## What you will do
Transcribe the records below. Leave nothing out and change nothing.

## Working data
+===+
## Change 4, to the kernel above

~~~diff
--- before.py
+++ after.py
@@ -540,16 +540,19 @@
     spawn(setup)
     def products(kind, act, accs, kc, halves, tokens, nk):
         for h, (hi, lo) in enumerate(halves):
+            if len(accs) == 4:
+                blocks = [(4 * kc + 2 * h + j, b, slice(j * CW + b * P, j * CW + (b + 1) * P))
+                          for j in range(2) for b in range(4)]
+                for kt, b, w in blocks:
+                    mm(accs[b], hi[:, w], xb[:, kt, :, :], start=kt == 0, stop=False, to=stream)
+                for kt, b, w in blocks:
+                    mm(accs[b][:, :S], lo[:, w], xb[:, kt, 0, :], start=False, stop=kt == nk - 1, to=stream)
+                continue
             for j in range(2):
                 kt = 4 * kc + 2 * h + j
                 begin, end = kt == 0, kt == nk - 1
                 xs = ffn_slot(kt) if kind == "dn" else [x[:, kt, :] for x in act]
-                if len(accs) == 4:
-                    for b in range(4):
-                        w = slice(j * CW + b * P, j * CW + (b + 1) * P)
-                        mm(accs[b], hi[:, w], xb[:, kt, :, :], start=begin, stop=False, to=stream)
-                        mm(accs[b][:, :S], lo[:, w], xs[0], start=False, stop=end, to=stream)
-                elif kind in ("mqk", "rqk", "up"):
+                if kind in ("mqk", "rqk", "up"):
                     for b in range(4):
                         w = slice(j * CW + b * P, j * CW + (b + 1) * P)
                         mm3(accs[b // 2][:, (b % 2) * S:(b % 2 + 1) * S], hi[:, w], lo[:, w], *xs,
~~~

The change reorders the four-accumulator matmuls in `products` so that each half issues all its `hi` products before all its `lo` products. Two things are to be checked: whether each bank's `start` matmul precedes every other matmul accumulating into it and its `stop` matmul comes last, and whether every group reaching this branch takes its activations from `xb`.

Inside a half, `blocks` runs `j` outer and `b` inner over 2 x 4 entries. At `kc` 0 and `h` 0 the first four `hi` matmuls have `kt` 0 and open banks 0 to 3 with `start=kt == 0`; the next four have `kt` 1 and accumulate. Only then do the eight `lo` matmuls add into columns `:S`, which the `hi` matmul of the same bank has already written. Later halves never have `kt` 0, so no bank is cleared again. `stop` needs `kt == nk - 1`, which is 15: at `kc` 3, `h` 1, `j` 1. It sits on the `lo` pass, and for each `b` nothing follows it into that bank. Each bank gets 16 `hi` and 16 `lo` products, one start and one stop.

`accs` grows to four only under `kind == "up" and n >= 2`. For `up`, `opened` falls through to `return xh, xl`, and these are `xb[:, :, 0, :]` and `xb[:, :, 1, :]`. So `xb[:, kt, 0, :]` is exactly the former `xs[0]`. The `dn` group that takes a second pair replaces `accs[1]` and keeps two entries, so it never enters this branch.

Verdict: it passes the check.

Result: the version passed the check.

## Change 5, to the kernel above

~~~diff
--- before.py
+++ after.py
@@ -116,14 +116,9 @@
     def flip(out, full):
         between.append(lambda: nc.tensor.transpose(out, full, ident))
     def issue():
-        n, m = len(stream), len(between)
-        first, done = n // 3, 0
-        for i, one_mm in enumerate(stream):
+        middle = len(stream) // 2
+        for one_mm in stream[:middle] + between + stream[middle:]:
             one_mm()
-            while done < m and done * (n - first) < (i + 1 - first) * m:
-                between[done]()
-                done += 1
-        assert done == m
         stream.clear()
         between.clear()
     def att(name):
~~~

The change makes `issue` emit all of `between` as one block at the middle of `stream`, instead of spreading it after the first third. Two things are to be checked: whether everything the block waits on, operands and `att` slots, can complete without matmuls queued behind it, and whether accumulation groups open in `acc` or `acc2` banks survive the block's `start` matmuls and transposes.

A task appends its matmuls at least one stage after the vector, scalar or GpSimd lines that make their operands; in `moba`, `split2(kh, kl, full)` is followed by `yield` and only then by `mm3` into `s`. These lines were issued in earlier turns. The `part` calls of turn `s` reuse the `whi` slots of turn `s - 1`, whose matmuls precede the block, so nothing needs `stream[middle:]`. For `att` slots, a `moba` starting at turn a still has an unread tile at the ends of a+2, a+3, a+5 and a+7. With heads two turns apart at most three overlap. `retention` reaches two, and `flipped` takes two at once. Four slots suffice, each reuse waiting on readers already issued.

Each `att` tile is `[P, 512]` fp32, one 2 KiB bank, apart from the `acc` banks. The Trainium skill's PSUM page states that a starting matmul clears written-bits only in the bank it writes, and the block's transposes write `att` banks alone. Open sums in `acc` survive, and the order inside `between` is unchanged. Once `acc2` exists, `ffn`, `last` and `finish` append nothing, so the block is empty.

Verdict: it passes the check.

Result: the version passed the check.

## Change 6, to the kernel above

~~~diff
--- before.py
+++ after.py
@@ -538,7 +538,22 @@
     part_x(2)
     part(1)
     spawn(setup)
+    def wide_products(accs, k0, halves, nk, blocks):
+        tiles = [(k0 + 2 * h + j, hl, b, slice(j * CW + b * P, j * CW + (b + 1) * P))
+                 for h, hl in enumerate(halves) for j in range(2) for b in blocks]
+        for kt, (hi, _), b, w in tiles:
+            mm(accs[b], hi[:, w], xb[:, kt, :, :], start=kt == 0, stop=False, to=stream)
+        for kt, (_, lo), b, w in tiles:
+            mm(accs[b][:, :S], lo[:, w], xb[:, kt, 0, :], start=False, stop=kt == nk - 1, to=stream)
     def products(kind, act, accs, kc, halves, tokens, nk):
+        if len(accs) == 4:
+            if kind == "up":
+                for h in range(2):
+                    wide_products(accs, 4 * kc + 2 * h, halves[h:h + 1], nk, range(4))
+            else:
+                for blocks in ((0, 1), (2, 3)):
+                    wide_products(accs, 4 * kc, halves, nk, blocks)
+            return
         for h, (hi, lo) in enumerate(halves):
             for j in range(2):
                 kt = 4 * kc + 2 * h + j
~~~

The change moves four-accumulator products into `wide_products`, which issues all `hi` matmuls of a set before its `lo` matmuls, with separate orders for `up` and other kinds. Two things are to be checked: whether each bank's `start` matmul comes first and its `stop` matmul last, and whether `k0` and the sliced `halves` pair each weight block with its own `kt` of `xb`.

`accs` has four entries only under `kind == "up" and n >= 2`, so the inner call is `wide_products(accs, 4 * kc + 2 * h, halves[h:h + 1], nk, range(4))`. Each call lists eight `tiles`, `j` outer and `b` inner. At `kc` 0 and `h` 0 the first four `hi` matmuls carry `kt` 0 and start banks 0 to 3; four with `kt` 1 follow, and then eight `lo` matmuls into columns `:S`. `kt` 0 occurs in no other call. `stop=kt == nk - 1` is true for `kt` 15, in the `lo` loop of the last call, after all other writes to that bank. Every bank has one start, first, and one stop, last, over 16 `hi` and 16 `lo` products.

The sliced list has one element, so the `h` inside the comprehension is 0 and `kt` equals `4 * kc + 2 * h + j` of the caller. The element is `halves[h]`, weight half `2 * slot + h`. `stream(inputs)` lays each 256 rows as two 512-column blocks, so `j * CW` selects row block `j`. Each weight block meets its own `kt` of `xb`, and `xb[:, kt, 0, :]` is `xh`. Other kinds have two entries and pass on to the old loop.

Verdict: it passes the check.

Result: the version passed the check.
+===+
## Solved exercise
## Change 4, to the kernel above

~~~diff
--- before.py
+++ after.py
@@ -540,16 +540,19 @@
     spawn(setup)
     def products(kind, act, accs, kc, halves, tokens, nk):
         for h, (hi, lo) in enumerate(halves):
+            if len(accs) == 4:
+                blocks = [(4 * kc + 2 * h + j, b, slice(j * CW + b * P, j * CW + (b + 1) * P))
+                          for j in range(2) for b in range(4)]
+                for kt, b, w in blocks:
+                    mm(accs[b], hi[:, w], xb[:, kt, :, :], start=kt == 0, stop=False, to=stream)
+                for kt, b, w in blocks:
+                    mm(accs[b][:, :S], lo[:, w], xb[:, kt, 0, :], start=False, stop=kt == nk - 1, to=stream)
+                continue
             for j in range(2):
                 kt = 4 * kc + 2 * h + j
                 begin, end = kt == 0, kt == nk - 1
                 xs = ffn_slot(kt) if kind == "dn" else [x[:, kt, :] for x in act]
-                if len(accs) == 4:
-                    for b in range(4):
-                        w = slice(j * CW + b * P, j * CW + (b + 1) * P)
-                        mm(accs[b], hi[:, w], xb[:, kt, :, :], start=begin, stop=False, to=stream)
-                        mm(accs[b][:, :S], lo[:, w], xs[0], start=False, stop=end, to=stream)
-                elif kind in ("mqk", "rqk", "up"):
+                if kind in ("mqk", "rqk", "up"):
                     for b in range(4):
                         w = slice(j * CW + b * P, j * CW + (b + 1) * P)
                         mm3(accs[b // 2][:, (b % 2) * S:(b % 2 + 1) * S], hi[:, w], lo[:, w], *xs,
~~~

The change reorders the four-accumulator matmuls in `products` so that each half issues all its `hi` products before all its `lo` products. Two things are to be checked: whether each bank's `start` matmul precedes every other matmul accumulating into it and its `stop` matmul comes last, and whether every group reaching this branch takes its activations from `xb`.

Inside a half, `blocks` runs `j` outer and `b` inner over 2 x 4 entries. At `kc` 0 and `h` 0 the first four `hi` matmuls have `kt` 0 and open banks 0 to 3 with `start=kt == 0`; the next four have `kt` 1 and accumulate. Only then do the eight `lo` matmuls add into columns `:S`, which the `hi` matmul of the same bank has already written. Later halves never have `kt` 0, so no bank is cleared again. `stop` needs `kt == nk - 1`, which is 15: at `kc` 3, `h` 1, `j` 1. It sits on the `lo` pass, and for each `b` nothing follows it into that bank. Each bank gets 16 `hi` and 16 `lo` products, one start and one stop.

`accs` grows to four only under `kind == "up" and n >= 2`. For `up`, `opened` falls through to `return xh, xl`, and these are `xb[:, :, 0, :]` and `xb[:, :, 1, :]`. So `xb[:, kt, 0, :]` is exactly the former `xs[0]`. The `dn` group that takes a second pair replaces `accs[1]` and keeps two entries, so it never enters this branch.

Verdict: it passes the check.

Result: the version passed the check.

## Change 5, to the kernel above

~~~diff
--- before.py
+++ after.py
@@ -116,14 +116,9 @@
     def flip(out, full):
         between.append(lambda: nc.tensor.transpose(out, full, ident))
     def issue():
-        n, m = len(stream), len(between)
-        first, done = n // 3, 0
-        for i, one_mm in enumerate(stream):
+        middle = len(stream) // 2
+        for one_mm in stream[:middle] + between + stream[middle:]:
             one_mm()
-            while done < m and done * (n - first) < (i + 1 - first) * m:
-                between[done]()
-                done += 1
-        assert done == m
         stream.clear()
         between.clear()
     def att(name):
~~~

The change makes `issue` emit all of `between` as one block at the middle of `stream`, instead of spreading it after the first third. Two things are to be checked: whether everything the block waits on, operands and `att` slots, can complete without matmuls queued behind it, and whether accumulation groups open in `acc` or `acc2` banks survive the block's `start` matmuls and transposes.

A task appends its matmuls at least one stage after the vector, scalar or GpSimd lines that make their operands; in `moba`, `split2(kh, kl, full)` is followed by `yield` and only then by `mm3` into `s`. These lines were issued in earlier turns. The `part` calls of turn `s` reuse the `whi` slots of turn `s - 1`, whose matmuls precede the block, so nothing needs `stream[middle:]`. For `att` slots, a `moba` starting at turn a still has an unread tile at the ends of a+2, a+3, a+5 and a+7. With heads two turns apart at most three overlap. `retention` reaches two, and `flipped` takes two at once. Four slots suffice, each reuse waiting on readers already issued.

Each `att` tile is `[P, 512]` fp32, one 2 KiB bank, apart from the `acc` banks. The Trainium skill's PSUM page states that a starting matmul clears written-bits only in the bank it writes, and the block's transposes write `att` banks alone. Open sums in `acc` survive, and the order inside `between` is unchanged. Once `acc2` exists, `ffn`, `last` and `finish` append nothing, so the block is empty.

Verdict: it passes the check.

Result: the version passed the check.

## Change 6, to the kernel above

~~~diff
--- before.py
+++ after.py
@@ -538,7 +538,22 @@
     part_x(2)
     part(1)
     spawn(setup)
+    def wide_products(accs, k0, halves, nk, blocks):
+        tiles = [(k0 + 2 * h + j, hl, b, slice(j * CW + b * P, j * CW + (b + 1) * P))
+                 for h, hl in enumerate(halves) for j in range(2) for b in blocks]
+        for kt, (hi, _), b, w in tiles:
+            mm(accs[b], hi[:, w], xb[:, kt, :, :], start=kt == 0, stop=False, to=stream)
+        for kt, (_, lo), b, w in tiles:
+            mm(accs[b][:, :S], lo[:, w], xb[:, kt, 0, :], start=False, stop=kt == nk - 1, to=stream)
     def products(kind, act, accs, kc, halves, tokens, nk):
+        if len(accs) == 4:
+            if kind == "up":
+                for h in range(2):
+                    wide_products(accs, 4 * kc + 2 * h, halves[h:h + 1], nk, range(4))
+            else:
+                for blocks in ((0, 1), (2, 3)):
+                    wide_products(accs, 4 * kc, halves, nk, blocks)
+            return
         for h, (hi, lo) in enumerate(halves):
             for j in range(2):
                 kt = 4 * kc + 2 * h + j
~~~

The change moves four-accumulator products into `wide_products`, which issues all `hi` matmuls of a set before its `lo` matmuls, with separate orders for `up` and other kinds. Two things are to be checked: whether each bank's `start` matmul comes first and its `stop` matmul last, and whether `k0` and the sliced `halves` pair each weight block with its own `kt` of `xb`.

`accs` has four entries only under `kind == "up" and n >= 2`, so the inner call is `wide_products(accs, 4 * kc + 2 * h, halves[h:h + 1], nk, range(4))`. Each call lists eight `tiles`, `j` outer and `b` inner. At `kc` 0 and `h` 0 the first four `hi` matmuls carry `kt` 0 and start banks 0 to 3; four with `kt` 1 follow, and then eight `lo` matmuls into columns `:S`. `kt` 0 occurs in no other call. `stop=kt == nk - 1` is true for `kt` 15, in the `lo` loop of the last call, after all other writes to that bank. Every bank has one start, first, and one stop, last, over 16 `hi` and 16 `lo` products.

The sliced list has one element, so the `h` inside the comprehension is 0 and `kt` equals `4 * kc + 2 * h + j` of the caller. The element is `halves[h]`, weight half `2 * slot + h`. `stream(inputs)` lays each 256 rows as two 512-column blocks, so `j * CW` selects row block `j`. Each weight block meets its own `kt` of `xb`, and `xb[:, kt, 0, :]` is `xh`. Other kinds have two entries and pass on to the old loop.

Verdict: it passes the check.

Result: the version passed the check.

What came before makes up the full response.